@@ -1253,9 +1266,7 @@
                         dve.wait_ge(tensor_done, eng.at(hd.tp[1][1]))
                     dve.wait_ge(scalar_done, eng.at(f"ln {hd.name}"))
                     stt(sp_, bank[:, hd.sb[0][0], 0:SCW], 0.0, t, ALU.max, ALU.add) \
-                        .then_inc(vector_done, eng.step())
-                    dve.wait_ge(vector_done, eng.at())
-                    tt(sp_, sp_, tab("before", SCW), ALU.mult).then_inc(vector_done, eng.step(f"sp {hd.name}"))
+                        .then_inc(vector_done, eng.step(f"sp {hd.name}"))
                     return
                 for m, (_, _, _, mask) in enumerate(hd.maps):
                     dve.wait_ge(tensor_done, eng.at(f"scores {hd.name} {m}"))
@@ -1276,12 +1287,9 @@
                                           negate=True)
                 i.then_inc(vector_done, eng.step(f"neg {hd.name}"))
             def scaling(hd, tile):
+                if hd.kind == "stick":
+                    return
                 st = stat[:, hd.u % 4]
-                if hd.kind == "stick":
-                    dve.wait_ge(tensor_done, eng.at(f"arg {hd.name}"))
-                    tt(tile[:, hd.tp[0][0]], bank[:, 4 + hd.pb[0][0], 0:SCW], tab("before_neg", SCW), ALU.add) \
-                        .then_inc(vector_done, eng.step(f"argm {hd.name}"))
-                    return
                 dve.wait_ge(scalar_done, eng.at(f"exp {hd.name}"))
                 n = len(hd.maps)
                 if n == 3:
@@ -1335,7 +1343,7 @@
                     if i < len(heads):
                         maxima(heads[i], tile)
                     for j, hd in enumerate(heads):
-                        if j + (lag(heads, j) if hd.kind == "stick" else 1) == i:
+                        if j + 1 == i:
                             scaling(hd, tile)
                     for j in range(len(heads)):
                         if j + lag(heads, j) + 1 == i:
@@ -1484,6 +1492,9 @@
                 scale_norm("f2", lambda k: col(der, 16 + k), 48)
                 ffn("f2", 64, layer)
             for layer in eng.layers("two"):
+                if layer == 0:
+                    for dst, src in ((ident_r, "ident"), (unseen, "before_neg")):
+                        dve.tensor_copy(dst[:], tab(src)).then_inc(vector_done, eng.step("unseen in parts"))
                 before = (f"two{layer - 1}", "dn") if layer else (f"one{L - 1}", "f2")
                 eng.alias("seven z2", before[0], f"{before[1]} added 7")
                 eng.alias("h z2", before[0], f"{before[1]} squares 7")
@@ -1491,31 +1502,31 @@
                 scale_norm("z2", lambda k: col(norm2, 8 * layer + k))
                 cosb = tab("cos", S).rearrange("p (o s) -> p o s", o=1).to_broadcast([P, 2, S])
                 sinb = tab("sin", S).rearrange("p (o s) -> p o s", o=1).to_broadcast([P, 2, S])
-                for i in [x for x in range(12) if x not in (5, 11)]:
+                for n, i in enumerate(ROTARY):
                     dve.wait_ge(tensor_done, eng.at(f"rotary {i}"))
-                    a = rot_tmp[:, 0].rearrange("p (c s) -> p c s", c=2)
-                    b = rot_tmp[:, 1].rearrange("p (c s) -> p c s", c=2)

◆ ◆ ◆ ◆

§ What is expected: Report each line of the material in which the string "unseen" occurs.

§ Solution:
+                    for dst, src in ((ident_r, "ident"), (unseen, "before_neg")):
+                        dve.tensor_copy(dst[:], tab(src)).then_inc(vector_done, eng.step("unseen in parts"))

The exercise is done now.